Instructions to follow
Reproduce word for word the lines between those holding "Verdict before the" and "The version passed the check.", inclusive, and nothing else from the data below.
========
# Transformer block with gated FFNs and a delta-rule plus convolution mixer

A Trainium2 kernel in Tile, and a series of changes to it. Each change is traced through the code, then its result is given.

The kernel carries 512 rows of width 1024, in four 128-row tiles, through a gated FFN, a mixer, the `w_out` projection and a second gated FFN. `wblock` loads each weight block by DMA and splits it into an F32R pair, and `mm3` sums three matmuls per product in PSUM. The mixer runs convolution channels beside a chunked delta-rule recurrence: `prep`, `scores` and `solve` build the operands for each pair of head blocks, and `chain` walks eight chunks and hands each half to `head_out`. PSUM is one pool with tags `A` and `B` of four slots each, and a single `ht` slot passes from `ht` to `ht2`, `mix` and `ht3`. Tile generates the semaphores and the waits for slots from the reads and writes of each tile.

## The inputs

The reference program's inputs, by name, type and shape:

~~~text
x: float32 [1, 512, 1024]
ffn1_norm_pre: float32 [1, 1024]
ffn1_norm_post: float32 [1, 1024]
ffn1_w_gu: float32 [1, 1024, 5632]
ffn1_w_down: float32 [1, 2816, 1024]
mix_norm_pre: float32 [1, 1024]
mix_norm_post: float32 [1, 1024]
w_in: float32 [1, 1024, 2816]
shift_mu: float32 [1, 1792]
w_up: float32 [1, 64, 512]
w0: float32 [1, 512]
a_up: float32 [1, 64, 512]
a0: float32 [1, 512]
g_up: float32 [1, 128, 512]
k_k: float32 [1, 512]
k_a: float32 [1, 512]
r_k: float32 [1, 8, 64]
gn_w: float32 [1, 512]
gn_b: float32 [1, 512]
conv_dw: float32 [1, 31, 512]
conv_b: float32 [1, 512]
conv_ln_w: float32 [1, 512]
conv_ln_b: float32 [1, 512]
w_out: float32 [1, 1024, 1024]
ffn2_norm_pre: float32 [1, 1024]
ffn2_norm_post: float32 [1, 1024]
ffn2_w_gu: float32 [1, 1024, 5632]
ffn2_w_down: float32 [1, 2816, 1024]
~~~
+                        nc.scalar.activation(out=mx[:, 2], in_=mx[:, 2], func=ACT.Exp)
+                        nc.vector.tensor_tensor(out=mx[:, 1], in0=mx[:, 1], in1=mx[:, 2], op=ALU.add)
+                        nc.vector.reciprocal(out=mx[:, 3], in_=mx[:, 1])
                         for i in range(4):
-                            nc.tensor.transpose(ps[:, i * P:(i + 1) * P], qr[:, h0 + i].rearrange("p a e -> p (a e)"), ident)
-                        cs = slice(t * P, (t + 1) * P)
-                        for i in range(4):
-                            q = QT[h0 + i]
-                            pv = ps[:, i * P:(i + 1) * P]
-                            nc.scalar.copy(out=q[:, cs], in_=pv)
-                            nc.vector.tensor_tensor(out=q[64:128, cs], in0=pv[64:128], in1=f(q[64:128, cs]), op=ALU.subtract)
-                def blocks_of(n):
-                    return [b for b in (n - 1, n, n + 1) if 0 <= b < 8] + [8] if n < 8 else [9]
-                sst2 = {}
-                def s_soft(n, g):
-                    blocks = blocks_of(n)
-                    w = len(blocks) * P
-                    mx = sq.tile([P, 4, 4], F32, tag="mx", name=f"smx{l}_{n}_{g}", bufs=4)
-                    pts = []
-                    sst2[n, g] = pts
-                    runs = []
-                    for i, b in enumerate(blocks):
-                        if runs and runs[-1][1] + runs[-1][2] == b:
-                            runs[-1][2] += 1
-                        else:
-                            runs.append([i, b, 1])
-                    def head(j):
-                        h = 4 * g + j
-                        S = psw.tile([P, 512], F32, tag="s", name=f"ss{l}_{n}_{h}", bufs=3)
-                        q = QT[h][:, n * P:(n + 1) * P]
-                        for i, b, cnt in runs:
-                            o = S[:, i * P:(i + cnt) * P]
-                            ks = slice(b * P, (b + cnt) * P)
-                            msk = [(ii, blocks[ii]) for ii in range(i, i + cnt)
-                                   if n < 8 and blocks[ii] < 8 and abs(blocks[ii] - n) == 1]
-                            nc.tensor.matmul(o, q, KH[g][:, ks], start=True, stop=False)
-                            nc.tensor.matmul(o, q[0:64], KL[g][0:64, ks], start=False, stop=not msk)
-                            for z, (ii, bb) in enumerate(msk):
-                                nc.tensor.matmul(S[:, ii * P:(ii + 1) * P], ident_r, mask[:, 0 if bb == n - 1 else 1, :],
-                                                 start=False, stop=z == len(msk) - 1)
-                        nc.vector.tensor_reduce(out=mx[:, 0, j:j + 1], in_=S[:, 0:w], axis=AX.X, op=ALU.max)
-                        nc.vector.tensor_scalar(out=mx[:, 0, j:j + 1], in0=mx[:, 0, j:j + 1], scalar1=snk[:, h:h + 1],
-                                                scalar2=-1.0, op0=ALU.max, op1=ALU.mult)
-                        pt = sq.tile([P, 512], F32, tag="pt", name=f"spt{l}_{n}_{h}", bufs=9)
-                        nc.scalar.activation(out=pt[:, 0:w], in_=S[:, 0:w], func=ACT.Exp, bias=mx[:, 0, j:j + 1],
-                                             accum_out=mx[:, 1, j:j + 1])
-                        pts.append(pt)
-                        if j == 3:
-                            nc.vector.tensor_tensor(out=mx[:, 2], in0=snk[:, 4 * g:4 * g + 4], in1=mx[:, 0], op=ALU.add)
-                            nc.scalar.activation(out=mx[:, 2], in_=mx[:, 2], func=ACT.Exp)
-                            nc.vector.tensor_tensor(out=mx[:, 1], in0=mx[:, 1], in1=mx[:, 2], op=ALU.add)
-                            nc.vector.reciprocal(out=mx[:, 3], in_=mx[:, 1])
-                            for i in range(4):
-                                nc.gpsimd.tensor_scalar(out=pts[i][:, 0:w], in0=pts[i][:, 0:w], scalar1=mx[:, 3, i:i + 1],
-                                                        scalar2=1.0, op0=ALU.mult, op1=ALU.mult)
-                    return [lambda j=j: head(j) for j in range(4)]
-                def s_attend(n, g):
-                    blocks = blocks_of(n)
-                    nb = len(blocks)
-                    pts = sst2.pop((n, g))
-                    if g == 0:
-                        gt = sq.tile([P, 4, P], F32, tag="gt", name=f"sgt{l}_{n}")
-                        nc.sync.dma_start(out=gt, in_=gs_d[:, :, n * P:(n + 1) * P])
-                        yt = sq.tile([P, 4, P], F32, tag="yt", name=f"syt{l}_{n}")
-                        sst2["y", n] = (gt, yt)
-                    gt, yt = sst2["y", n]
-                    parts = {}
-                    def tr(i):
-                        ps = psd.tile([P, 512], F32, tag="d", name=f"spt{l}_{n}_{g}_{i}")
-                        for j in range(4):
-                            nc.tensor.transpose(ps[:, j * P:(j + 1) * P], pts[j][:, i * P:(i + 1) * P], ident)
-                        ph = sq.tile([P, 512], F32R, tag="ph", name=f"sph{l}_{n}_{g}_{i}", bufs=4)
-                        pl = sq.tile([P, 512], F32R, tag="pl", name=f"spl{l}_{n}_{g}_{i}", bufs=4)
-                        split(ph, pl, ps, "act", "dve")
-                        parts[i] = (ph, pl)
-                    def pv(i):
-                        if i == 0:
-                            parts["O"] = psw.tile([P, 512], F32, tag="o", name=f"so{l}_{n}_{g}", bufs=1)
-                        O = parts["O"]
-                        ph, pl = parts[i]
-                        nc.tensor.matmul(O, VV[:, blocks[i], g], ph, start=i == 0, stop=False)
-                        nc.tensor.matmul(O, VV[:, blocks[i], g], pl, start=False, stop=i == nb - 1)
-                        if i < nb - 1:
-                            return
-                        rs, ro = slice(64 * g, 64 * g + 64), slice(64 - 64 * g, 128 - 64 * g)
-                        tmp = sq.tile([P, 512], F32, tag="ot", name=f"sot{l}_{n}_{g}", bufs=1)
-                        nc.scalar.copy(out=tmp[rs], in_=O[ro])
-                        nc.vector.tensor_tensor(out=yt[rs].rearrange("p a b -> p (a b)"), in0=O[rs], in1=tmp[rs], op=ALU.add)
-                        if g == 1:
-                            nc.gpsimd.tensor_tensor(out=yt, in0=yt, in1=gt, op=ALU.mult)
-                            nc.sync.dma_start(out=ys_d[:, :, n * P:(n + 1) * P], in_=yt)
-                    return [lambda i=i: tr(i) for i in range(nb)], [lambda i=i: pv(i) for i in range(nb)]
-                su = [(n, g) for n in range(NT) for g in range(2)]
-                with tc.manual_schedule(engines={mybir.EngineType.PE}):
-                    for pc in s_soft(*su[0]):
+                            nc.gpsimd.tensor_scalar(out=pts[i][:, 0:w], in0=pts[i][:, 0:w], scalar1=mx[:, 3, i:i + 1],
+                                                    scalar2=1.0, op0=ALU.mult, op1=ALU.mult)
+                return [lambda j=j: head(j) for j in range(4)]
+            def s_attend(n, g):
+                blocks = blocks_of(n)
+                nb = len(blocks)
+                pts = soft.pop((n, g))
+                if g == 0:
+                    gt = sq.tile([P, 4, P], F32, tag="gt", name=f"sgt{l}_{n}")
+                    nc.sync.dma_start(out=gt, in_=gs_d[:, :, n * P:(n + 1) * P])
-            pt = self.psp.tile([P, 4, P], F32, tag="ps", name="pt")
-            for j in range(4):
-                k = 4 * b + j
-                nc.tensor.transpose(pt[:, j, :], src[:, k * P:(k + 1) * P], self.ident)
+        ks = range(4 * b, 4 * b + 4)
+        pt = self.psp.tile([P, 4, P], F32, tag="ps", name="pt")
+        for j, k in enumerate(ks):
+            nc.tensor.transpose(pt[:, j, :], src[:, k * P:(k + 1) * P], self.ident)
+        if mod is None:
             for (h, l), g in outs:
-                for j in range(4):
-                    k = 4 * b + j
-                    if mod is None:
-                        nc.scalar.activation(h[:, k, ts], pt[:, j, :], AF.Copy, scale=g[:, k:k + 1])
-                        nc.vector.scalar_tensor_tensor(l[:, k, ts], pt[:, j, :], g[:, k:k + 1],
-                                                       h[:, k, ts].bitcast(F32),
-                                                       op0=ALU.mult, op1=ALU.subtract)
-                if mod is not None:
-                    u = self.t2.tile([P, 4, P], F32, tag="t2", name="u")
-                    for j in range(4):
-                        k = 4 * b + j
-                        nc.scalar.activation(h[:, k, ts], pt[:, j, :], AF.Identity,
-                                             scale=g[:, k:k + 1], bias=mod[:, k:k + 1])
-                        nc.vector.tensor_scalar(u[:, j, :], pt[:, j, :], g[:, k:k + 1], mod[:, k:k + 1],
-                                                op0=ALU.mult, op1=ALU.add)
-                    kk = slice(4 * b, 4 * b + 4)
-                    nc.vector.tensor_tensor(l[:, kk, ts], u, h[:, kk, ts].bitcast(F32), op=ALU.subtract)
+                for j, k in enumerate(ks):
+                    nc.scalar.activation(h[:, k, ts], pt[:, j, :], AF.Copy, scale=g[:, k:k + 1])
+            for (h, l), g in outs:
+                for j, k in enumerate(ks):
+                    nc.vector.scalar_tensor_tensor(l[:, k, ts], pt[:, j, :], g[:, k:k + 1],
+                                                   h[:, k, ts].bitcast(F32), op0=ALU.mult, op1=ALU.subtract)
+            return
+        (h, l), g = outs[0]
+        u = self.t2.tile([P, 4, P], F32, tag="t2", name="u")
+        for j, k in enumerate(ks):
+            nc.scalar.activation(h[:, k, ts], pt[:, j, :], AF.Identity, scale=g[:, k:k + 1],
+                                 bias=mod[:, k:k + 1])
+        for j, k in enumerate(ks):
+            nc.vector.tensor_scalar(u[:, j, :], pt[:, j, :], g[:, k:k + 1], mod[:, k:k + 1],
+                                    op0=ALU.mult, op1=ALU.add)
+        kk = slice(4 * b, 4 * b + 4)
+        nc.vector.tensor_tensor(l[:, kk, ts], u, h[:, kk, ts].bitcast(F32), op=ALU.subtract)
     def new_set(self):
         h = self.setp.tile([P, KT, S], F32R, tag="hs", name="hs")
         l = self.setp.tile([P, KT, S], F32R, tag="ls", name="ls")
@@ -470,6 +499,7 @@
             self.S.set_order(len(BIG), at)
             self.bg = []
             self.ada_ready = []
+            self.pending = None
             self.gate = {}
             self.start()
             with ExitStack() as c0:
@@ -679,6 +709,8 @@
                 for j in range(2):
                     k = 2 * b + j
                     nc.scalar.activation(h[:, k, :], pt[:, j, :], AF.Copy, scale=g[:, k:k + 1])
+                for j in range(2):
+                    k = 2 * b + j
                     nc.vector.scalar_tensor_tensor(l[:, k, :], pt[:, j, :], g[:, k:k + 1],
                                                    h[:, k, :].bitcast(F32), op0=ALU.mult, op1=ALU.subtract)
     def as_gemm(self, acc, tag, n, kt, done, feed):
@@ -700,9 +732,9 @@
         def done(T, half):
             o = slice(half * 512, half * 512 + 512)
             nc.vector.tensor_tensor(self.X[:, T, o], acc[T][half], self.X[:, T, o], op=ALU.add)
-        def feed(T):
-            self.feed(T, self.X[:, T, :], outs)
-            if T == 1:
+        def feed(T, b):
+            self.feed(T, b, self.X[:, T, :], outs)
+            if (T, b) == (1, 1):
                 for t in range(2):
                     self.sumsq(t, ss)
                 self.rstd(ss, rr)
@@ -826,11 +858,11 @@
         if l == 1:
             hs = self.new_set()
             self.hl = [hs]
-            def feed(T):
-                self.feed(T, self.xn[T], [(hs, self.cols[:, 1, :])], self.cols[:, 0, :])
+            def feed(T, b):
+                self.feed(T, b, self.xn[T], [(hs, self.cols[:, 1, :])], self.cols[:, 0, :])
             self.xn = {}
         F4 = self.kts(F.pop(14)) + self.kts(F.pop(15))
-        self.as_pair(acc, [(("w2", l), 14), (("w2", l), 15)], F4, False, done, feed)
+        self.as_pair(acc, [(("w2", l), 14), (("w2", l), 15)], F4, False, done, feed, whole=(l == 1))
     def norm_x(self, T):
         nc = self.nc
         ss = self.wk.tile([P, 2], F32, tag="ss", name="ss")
========
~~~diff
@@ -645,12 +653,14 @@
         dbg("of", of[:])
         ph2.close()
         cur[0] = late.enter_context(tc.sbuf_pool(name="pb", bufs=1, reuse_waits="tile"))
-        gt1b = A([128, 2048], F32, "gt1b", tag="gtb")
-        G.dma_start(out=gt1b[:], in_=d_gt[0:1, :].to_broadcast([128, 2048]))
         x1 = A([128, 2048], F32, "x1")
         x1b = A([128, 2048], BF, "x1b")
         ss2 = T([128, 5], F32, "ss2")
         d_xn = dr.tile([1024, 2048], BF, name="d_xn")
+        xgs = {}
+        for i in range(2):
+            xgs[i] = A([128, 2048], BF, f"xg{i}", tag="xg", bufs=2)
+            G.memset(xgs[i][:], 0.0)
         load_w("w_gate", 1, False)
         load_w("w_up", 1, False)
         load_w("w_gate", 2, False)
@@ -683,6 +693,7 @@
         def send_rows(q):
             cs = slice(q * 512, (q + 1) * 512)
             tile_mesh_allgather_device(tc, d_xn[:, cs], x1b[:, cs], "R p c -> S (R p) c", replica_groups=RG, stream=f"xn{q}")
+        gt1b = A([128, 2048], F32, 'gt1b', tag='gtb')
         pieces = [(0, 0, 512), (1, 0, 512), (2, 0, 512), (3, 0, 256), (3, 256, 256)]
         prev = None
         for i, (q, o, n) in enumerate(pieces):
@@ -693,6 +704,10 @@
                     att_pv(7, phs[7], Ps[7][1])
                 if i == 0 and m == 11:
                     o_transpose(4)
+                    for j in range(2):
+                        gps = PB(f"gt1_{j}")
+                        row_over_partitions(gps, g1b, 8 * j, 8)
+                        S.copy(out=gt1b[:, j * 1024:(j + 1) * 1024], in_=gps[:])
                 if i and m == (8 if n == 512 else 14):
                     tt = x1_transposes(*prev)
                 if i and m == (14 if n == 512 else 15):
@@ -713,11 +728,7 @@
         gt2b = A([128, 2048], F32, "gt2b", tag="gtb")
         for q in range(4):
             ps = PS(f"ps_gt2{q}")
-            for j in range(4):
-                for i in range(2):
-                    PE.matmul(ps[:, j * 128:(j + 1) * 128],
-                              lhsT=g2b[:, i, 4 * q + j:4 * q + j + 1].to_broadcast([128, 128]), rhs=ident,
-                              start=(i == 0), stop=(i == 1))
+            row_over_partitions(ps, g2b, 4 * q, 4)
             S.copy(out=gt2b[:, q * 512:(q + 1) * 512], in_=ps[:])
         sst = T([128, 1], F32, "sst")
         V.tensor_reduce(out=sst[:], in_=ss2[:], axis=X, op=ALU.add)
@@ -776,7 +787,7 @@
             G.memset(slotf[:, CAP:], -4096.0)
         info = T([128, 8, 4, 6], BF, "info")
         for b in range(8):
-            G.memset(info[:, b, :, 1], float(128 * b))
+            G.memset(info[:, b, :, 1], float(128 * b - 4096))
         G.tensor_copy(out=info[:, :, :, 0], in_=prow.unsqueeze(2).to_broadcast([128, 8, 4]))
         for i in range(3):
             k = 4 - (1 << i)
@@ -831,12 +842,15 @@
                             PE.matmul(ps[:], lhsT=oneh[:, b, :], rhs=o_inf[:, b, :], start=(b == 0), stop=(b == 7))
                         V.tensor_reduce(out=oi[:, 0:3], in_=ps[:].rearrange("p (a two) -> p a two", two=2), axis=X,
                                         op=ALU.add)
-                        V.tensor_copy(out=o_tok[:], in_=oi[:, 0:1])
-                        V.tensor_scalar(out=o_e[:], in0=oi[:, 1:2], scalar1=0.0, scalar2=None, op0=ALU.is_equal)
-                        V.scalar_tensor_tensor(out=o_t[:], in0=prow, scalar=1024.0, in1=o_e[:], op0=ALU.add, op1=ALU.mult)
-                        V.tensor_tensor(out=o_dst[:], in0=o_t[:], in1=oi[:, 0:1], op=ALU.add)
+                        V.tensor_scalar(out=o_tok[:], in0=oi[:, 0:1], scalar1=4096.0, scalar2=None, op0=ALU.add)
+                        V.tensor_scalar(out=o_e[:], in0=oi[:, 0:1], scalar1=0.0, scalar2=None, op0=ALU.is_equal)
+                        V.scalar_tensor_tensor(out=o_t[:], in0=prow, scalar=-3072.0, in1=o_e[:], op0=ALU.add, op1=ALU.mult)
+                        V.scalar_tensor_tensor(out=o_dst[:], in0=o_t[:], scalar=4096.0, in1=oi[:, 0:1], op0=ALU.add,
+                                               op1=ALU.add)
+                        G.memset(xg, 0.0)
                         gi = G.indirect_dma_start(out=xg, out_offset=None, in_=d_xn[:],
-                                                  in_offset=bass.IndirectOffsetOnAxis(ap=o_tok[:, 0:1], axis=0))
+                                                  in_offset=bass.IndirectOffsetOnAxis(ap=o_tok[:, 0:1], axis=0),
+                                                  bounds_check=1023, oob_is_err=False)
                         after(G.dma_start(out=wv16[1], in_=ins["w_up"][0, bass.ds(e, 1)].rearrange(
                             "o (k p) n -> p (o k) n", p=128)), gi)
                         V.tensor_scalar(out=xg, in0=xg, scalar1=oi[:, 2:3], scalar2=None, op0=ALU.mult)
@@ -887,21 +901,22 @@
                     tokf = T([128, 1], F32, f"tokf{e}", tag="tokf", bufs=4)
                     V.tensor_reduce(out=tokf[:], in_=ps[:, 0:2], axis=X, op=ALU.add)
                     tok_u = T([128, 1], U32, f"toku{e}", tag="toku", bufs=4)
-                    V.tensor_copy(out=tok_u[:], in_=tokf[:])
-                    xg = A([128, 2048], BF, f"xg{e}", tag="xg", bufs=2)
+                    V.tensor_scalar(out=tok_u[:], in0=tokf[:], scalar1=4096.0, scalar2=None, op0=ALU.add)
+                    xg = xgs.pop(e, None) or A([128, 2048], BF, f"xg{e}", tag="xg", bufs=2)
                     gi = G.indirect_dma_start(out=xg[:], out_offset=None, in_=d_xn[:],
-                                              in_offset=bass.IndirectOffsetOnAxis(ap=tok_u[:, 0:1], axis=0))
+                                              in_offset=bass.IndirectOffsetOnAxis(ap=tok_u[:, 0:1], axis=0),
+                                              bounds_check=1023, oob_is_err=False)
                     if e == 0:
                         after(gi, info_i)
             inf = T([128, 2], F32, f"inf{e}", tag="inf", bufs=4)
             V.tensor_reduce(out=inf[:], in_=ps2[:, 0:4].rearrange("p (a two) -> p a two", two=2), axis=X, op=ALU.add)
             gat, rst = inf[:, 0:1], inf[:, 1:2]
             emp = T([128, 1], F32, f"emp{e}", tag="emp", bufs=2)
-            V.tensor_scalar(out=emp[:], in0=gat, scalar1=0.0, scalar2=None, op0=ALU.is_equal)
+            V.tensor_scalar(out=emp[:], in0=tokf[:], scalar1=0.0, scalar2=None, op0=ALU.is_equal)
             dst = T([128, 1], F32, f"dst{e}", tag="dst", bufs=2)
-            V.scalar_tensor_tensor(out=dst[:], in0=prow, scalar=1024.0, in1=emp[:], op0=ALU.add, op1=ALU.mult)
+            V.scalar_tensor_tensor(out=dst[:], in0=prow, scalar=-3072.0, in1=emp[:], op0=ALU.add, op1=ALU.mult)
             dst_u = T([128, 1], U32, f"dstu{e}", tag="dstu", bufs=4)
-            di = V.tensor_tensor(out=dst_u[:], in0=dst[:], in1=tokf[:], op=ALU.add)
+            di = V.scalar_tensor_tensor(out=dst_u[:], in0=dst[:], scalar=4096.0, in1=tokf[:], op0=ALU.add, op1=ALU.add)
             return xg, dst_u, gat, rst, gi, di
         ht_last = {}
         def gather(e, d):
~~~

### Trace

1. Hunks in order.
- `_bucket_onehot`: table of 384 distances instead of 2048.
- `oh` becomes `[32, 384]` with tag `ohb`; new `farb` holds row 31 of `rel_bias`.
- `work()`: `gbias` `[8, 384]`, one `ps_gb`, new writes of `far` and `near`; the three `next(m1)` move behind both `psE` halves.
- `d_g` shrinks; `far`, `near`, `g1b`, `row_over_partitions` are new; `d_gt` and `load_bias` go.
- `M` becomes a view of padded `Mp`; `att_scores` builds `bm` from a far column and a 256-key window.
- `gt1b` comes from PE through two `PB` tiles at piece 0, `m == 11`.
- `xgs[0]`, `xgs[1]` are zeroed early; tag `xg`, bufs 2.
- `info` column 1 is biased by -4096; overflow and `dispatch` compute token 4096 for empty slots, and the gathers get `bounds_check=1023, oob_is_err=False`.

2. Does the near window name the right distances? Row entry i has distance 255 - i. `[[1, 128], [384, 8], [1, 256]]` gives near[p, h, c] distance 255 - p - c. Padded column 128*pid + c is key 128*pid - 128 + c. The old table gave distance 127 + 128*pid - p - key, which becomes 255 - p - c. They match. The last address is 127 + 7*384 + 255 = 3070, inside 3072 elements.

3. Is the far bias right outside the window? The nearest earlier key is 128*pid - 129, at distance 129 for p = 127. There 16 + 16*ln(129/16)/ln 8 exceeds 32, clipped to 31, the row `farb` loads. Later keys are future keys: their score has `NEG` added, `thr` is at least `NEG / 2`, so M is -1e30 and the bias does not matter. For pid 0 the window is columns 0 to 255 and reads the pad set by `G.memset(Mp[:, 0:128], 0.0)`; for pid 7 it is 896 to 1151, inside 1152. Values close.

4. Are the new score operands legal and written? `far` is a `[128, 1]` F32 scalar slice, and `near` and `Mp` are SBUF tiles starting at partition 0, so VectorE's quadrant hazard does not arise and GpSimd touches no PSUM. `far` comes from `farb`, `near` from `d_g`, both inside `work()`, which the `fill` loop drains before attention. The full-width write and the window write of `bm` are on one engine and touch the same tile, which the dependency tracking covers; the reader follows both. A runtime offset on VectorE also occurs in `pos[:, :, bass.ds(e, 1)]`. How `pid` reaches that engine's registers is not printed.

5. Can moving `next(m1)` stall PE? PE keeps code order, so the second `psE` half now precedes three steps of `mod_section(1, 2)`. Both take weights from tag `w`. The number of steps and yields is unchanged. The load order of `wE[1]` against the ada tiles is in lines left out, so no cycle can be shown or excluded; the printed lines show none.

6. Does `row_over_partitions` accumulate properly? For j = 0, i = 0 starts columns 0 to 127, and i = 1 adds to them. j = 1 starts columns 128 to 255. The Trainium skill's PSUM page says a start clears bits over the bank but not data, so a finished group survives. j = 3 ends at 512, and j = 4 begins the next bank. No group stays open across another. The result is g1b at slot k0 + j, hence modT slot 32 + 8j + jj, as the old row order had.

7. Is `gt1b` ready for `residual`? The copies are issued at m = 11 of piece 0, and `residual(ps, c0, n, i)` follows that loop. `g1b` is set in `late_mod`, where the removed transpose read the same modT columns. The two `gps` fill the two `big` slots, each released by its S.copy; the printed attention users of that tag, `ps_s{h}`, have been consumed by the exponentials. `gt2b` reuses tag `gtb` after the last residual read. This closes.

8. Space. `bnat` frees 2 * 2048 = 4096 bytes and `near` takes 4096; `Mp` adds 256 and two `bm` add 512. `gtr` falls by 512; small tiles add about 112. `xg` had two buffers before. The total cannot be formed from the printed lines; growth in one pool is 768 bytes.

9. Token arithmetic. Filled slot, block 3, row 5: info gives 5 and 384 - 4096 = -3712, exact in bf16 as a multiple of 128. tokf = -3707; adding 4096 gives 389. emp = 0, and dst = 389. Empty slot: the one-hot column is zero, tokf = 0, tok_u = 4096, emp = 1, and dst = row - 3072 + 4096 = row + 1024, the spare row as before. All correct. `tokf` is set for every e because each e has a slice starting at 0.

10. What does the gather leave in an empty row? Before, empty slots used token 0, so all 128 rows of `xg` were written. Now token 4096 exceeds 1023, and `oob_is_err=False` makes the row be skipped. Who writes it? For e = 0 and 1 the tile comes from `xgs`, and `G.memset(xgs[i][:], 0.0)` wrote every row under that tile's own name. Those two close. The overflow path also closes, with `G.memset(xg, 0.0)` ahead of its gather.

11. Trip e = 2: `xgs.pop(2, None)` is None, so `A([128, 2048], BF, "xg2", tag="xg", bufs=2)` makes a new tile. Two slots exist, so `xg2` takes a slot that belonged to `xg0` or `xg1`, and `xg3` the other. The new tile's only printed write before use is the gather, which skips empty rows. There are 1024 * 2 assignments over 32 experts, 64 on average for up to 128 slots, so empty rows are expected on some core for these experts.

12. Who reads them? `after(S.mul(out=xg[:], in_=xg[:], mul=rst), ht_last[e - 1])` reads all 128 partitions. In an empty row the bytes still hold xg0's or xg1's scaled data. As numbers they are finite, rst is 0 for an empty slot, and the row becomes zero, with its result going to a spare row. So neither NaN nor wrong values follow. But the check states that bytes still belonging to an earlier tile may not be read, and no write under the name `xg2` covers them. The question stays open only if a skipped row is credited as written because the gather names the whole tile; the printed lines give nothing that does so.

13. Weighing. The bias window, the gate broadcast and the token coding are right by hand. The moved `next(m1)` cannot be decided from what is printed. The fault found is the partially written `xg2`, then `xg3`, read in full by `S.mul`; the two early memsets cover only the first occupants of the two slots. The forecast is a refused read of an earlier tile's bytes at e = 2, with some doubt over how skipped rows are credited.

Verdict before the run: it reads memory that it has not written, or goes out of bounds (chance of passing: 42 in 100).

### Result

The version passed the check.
========
Output of the exercise
Verdict before the run: it reads memory that it has not written, or goes out of bounds (chance of passing: 42 in 100).

### Result

The version passed the check.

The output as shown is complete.